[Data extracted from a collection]
--- START ---

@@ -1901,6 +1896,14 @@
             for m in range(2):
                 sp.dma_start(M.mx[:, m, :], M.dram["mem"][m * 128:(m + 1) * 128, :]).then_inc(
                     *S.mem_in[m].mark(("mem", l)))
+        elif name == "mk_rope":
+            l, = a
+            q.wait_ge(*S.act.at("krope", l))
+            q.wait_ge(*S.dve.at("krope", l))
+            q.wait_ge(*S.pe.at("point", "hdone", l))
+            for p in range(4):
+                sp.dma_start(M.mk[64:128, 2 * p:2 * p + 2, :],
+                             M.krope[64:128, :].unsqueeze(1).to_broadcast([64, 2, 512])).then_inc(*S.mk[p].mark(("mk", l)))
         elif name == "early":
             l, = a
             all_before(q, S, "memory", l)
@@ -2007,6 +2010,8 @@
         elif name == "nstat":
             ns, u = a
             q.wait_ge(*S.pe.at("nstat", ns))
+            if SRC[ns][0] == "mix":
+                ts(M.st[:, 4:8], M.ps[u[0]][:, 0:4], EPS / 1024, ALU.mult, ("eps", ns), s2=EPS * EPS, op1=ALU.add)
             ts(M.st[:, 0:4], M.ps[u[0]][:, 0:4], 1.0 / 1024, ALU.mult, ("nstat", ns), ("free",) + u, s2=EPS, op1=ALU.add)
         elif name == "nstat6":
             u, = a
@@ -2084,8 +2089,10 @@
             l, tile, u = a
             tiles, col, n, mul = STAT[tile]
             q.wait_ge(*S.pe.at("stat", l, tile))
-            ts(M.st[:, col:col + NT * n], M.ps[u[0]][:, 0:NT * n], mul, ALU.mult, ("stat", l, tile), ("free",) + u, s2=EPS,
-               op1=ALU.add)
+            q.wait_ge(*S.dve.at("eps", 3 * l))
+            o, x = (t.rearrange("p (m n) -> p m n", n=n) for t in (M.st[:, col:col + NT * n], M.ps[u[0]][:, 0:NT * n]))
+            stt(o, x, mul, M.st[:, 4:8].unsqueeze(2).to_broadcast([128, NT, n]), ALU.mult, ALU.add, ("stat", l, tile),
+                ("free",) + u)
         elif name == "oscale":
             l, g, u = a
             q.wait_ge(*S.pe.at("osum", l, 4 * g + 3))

--- END ---

### TASK TO COMPLETE
Every line above that includes the word "mark" should be listed.

### WRITTEN ANSWER
                     *S.mem_in[m].mark(("mem", l)))
+                             M.krope[64:128, :].unsqueeze(1).to_broadcast([64, 2, 512])).then_inc(*S.mk[p].mark(("mk", l)))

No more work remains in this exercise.